[[ RECORDS FOR THIS TASK open ]]

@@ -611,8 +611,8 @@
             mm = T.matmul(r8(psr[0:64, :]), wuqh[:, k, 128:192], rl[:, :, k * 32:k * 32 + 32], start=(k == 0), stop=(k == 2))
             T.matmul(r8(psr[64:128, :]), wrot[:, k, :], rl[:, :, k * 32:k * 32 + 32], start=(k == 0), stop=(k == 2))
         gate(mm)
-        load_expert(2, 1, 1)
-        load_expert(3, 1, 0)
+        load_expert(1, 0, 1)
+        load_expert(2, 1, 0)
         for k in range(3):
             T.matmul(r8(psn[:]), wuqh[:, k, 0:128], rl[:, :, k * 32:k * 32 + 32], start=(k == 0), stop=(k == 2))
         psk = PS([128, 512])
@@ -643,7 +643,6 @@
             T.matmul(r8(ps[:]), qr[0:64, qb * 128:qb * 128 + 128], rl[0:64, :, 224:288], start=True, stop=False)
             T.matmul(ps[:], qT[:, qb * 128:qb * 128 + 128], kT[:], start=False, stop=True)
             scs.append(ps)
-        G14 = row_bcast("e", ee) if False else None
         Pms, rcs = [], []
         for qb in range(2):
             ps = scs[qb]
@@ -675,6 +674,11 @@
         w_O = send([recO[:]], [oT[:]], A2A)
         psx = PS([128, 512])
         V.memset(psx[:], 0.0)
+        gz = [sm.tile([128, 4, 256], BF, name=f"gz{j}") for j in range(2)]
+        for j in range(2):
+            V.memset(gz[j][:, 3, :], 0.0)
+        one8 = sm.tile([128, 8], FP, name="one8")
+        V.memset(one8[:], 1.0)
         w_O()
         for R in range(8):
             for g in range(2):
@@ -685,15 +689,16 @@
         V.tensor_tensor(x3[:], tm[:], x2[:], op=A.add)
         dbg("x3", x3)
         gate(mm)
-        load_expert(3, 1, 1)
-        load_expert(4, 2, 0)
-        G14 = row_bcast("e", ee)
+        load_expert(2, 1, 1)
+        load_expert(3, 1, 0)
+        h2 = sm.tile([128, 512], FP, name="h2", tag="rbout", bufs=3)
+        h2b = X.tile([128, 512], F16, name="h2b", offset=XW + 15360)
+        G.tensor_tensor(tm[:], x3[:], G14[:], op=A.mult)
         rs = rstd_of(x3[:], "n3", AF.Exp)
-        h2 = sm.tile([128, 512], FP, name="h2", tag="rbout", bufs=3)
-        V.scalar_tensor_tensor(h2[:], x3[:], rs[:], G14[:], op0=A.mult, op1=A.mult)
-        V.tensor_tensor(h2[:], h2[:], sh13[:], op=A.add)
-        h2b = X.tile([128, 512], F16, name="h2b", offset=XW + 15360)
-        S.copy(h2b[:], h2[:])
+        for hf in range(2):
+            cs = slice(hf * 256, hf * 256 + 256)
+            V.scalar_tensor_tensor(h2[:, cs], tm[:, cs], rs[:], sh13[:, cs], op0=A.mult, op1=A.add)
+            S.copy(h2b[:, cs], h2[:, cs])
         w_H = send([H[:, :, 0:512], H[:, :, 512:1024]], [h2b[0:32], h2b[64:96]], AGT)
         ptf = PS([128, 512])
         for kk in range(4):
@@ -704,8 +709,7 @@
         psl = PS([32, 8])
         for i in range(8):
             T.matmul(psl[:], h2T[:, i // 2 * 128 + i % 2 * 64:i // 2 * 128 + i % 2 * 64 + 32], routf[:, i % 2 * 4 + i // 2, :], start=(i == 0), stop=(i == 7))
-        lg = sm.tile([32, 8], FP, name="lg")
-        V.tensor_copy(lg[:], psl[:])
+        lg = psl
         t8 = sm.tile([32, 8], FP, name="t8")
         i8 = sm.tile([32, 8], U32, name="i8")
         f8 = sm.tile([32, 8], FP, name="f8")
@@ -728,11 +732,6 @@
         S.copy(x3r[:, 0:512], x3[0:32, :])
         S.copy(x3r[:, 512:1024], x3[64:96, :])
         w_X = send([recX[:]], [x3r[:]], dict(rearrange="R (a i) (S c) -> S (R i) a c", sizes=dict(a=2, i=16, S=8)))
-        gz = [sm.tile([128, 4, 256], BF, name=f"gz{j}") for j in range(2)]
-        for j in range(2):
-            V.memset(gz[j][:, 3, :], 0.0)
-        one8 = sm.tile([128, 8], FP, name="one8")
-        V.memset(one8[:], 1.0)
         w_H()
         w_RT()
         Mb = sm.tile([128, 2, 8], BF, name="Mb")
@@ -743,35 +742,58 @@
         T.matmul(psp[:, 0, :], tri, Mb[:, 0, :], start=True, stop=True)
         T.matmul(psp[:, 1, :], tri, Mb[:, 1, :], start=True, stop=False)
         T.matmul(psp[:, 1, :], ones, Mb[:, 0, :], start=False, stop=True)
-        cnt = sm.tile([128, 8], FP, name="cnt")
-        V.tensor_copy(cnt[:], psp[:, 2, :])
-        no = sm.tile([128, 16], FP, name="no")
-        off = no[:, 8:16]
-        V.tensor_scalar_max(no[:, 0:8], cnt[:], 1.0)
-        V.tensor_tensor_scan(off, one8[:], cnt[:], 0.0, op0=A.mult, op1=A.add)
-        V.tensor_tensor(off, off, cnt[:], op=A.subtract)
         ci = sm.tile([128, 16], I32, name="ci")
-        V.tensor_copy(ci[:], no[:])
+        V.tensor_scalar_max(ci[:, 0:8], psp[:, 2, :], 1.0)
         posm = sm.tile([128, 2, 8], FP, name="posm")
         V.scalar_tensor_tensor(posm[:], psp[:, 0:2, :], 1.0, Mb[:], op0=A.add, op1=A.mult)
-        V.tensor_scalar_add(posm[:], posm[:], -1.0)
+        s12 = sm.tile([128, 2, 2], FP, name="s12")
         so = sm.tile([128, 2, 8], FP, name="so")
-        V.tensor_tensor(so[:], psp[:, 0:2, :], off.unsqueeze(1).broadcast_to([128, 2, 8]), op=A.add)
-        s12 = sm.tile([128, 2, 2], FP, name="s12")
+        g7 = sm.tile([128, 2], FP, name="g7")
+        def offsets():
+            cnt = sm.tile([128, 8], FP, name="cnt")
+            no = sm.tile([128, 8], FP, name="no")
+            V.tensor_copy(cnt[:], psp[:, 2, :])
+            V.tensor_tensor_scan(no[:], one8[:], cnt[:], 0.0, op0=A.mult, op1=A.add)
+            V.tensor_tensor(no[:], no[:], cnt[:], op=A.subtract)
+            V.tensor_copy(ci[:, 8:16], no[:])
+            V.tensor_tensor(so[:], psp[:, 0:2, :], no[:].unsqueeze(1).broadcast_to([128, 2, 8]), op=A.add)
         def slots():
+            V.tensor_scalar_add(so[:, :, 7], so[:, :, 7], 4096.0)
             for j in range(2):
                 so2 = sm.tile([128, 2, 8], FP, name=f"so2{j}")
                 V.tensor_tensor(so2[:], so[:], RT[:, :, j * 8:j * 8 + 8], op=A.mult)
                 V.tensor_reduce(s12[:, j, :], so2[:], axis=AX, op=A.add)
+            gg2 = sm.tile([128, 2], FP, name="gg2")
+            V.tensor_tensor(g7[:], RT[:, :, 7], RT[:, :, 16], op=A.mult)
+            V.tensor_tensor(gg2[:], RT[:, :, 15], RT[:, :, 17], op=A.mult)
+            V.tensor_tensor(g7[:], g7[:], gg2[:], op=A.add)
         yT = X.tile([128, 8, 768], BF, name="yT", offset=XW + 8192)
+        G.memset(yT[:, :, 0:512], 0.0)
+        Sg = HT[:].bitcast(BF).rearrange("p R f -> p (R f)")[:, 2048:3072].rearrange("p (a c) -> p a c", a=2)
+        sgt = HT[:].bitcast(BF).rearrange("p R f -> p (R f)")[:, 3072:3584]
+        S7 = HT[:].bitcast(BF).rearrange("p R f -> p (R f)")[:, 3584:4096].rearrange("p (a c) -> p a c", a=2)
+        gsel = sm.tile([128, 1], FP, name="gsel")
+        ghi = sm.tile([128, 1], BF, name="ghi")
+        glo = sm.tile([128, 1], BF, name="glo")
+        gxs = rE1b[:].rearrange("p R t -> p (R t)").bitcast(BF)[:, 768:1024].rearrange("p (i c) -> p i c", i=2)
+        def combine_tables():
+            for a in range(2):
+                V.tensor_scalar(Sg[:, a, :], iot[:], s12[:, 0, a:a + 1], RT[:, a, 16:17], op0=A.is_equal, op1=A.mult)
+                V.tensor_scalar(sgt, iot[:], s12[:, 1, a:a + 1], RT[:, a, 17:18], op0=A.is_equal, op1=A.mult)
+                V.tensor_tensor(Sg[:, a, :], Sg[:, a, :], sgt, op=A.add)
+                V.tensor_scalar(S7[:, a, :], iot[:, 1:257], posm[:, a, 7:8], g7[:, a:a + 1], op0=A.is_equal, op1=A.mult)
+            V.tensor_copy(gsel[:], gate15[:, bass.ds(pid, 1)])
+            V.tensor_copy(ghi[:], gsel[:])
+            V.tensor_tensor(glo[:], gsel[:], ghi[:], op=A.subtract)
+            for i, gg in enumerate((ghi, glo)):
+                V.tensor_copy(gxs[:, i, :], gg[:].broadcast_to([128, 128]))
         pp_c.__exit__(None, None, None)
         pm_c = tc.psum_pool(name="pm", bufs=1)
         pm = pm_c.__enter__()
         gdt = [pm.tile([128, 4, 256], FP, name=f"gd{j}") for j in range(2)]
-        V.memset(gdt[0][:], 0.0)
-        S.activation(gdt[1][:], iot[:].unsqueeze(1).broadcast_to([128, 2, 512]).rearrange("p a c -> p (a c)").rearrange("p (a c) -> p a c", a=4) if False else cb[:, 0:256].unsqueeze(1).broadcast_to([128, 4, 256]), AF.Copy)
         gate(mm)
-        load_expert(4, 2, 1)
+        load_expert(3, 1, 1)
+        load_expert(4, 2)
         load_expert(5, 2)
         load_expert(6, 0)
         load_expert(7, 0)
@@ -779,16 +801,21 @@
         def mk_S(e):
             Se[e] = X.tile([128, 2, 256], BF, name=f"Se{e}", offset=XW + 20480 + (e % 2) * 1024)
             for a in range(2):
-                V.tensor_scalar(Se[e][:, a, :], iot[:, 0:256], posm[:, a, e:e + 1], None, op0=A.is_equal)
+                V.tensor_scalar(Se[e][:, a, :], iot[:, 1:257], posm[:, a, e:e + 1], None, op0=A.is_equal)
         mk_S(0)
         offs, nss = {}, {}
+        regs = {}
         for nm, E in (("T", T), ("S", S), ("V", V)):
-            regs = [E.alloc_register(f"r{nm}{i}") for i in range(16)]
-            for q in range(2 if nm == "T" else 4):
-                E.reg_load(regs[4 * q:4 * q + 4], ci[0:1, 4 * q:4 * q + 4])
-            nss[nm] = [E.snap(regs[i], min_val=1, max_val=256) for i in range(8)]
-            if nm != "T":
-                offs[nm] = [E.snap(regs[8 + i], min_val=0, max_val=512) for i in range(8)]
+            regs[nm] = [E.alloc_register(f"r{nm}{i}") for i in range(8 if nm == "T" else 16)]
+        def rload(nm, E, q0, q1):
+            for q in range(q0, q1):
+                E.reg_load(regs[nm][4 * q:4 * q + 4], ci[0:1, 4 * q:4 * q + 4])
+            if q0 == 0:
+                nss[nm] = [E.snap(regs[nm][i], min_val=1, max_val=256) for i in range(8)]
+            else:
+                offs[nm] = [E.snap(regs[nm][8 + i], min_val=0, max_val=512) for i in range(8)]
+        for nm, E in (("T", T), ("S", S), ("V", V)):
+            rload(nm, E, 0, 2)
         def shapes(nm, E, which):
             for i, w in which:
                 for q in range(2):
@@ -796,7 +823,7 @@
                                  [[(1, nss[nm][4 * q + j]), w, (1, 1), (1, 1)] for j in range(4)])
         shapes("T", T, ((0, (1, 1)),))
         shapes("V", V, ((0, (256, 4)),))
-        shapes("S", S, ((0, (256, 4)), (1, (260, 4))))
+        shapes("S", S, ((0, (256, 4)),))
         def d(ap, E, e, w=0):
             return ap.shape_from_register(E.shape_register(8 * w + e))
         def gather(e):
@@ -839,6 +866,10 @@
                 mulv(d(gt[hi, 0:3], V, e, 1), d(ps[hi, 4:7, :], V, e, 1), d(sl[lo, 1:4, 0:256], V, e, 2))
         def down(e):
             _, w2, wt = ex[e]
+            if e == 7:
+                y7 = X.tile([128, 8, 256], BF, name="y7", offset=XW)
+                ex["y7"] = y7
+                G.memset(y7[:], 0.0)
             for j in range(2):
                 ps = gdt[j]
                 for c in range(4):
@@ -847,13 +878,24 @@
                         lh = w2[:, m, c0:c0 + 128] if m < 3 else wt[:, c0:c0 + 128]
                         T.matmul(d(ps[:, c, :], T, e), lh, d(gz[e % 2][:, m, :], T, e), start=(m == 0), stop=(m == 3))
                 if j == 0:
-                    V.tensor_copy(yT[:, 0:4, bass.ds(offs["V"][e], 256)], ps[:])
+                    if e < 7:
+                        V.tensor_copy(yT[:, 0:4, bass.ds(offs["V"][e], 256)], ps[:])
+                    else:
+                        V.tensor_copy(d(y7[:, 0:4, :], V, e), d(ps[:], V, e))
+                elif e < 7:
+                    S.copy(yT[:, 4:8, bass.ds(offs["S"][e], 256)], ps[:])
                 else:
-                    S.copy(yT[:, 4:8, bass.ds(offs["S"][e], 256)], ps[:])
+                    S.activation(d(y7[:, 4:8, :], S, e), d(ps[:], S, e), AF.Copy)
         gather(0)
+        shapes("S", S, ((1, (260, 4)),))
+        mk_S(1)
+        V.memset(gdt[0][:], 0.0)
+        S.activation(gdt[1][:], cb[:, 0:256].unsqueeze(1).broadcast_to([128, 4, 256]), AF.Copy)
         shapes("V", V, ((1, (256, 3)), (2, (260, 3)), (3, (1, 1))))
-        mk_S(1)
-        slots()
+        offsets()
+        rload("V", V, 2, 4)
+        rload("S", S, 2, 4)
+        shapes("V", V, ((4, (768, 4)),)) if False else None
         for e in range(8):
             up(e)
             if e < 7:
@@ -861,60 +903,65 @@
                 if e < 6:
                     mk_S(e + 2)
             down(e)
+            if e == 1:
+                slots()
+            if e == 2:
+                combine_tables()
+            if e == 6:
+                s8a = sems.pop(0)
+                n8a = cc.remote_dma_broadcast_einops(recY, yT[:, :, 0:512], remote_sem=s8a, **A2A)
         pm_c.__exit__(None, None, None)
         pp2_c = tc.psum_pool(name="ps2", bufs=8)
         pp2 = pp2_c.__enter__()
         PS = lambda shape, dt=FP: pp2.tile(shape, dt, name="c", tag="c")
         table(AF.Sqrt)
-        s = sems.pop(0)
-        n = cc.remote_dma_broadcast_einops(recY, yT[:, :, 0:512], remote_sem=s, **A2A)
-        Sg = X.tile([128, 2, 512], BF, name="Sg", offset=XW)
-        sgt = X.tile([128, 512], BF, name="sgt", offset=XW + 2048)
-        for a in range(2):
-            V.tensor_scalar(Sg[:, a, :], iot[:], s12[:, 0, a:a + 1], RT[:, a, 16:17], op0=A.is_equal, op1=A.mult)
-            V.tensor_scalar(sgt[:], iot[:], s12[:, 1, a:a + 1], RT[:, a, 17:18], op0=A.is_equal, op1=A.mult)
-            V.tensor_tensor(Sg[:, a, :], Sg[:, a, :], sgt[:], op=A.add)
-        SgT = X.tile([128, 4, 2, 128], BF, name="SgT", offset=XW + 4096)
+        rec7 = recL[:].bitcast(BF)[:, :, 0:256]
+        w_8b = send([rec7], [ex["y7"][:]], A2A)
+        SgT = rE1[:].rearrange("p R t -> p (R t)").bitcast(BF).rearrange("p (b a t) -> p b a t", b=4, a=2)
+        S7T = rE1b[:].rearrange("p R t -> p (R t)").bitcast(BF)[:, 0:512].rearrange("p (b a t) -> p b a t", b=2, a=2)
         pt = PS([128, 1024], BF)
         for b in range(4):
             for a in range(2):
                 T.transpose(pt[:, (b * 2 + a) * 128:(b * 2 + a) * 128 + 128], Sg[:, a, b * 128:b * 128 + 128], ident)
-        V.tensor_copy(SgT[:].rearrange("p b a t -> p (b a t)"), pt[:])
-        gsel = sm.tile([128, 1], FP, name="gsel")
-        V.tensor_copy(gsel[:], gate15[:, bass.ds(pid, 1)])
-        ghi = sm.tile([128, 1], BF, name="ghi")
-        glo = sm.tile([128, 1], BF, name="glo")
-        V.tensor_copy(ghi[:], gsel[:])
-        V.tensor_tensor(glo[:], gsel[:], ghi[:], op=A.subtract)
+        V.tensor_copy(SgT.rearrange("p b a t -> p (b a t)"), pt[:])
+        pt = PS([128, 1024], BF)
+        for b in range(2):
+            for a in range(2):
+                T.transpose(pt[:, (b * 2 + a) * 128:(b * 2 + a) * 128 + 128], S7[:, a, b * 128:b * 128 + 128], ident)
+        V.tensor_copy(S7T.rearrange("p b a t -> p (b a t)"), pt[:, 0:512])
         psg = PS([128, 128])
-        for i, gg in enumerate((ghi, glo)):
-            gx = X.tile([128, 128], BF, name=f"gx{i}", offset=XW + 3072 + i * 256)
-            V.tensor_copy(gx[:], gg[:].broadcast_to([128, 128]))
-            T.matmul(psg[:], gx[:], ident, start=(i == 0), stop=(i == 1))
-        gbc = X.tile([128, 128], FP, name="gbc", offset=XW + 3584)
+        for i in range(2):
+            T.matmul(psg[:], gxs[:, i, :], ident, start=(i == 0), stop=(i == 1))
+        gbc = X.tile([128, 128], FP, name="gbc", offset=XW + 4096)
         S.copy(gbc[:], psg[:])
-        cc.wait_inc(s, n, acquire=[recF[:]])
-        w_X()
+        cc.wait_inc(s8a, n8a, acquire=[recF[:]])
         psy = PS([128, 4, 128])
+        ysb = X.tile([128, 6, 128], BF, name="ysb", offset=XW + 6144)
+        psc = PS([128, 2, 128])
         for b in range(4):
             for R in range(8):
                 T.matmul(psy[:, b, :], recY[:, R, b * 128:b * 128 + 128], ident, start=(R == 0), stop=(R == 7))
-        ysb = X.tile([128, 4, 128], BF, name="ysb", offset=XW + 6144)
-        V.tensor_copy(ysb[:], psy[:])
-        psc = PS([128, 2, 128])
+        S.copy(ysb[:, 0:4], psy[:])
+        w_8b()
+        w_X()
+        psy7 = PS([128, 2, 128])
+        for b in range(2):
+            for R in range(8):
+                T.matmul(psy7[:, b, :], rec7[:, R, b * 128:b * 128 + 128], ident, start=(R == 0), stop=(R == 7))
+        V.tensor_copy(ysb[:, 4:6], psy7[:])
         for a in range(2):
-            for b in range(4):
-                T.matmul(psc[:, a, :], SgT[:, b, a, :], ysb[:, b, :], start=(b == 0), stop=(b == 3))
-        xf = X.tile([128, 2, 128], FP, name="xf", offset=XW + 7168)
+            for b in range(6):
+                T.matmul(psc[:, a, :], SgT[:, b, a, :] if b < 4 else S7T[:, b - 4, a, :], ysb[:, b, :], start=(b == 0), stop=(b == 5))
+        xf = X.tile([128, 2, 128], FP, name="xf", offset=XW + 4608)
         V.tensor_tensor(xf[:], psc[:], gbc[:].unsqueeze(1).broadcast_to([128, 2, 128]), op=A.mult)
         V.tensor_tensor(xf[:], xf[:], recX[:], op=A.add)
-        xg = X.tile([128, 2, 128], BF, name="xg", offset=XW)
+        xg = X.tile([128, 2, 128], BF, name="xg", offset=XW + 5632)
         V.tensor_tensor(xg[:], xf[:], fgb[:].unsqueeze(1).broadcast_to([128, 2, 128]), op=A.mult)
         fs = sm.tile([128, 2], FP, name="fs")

[[ RECORDS FOR THIS TASK closed ]]

Return, from the data above, each line in which the string "send" appears.

EXERCISE OUTPUT -
         w_O = send([recO[:]], [oT[:]], A2A)
         w_H = send([H[:, :, 0:512], H[:, :, 512:1024]], [h2b[0:32], h2b[64:96]], AGT)
         w_X = send([recX[:]], [x3r[:]], dict(rearrange="R (a i) (S c) -> S (R i) a c", sizes=dict(a=2, i=16, S=8)))
+        w_8b = send([rec7], [ex["y7"][:]], A2A)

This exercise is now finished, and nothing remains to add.